(EXERCISE MATERIAL begins)
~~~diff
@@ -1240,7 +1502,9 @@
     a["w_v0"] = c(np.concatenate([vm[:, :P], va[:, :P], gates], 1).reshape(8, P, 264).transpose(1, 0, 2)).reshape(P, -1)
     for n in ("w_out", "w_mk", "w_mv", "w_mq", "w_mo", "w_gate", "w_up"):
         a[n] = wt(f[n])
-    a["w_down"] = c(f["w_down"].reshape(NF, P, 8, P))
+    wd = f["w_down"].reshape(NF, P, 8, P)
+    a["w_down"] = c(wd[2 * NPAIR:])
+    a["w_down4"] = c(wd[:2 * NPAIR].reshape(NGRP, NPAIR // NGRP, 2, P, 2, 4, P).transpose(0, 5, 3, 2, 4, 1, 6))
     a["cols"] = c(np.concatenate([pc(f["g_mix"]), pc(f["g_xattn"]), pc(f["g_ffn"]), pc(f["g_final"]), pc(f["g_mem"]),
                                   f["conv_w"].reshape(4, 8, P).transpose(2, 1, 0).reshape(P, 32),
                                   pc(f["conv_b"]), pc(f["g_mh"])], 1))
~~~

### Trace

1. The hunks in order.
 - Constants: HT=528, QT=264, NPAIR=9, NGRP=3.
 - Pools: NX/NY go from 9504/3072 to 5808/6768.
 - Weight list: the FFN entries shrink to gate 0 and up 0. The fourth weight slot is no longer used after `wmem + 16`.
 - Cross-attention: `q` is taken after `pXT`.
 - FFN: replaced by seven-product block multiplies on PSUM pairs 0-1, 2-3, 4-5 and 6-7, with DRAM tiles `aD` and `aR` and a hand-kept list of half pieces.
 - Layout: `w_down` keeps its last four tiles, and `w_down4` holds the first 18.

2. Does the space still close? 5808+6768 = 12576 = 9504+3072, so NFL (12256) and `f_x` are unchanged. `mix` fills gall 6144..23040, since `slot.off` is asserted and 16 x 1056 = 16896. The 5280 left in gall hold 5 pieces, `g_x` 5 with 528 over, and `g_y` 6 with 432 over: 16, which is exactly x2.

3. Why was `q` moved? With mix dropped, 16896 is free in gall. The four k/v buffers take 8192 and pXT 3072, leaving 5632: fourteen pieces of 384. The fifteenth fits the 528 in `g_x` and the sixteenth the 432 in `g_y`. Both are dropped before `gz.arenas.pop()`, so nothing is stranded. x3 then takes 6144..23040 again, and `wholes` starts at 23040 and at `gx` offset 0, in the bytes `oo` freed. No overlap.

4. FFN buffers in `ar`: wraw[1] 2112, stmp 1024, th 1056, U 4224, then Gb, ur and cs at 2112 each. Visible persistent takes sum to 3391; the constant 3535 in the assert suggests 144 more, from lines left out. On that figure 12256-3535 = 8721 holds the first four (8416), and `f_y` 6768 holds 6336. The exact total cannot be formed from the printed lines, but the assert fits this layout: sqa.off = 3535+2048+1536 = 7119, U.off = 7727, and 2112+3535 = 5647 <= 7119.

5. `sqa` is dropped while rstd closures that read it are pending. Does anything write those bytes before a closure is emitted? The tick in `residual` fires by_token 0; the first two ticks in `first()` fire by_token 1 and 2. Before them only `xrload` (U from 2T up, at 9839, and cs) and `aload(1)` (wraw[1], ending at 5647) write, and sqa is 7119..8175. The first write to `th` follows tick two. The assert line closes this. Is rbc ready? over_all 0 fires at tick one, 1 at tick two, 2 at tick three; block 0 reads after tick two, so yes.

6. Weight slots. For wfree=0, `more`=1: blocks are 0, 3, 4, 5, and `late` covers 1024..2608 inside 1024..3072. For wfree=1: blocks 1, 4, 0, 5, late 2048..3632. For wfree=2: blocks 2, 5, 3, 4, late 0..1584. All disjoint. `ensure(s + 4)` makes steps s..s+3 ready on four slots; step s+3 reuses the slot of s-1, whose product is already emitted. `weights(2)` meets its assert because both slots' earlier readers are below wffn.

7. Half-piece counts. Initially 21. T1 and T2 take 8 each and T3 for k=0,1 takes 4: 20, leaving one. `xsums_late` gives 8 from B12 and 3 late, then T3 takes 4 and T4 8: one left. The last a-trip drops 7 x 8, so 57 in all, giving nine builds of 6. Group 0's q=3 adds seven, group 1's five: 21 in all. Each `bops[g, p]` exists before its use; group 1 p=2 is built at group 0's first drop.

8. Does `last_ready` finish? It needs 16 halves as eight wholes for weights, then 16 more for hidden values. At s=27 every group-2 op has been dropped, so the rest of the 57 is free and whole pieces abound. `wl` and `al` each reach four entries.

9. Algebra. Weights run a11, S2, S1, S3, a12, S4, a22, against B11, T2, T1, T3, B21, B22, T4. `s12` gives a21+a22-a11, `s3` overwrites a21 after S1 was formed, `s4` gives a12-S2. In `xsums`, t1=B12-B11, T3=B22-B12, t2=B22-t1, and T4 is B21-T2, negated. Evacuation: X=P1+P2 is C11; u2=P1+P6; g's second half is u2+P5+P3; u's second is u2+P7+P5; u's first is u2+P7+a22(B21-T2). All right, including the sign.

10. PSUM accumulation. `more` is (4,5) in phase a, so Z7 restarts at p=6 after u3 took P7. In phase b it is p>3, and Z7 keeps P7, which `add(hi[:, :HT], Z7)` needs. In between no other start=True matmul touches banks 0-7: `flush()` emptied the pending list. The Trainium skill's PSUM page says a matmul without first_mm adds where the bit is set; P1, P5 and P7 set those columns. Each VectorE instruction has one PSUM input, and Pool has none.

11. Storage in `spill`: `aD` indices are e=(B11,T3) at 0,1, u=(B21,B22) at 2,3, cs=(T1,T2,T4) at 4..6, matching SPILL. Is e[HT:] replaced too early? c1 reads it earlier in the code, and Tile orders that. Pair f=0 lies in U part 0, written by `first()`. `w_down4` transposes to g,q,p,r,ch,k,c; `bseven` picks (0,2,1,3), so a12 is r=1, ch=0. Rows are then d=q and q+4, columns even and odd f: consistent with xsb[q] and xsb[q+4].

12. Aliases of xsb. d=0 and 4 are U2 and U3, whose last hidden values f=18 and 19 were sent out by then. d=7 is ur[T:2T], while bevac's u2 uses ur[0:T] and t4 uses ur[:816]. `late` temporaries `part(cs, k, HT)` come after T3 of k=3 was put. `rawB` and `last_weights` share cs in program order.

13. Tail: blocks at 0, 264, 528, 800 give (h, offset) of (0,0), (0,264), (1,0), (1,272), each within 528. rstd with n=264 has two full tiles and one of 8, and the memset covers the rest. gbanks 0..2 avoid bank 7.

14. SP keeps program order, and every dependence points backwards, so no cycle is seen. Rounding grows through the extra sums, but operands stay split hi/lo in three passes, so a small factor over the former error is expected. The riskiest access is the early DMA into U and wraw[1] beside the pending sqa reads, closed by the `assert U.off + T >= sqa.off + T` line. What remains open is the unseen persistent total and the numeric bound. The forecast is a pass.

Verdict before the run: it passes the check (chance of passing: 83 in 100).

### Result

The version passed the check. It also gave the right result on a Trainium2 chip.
(EXERCISE MATERIAL ends)
EXERCISE INSTRUCTIONS
Within the records above, find every line holding the word "PSUM" and give the total as a bare number.

WRITTEN REPLY
2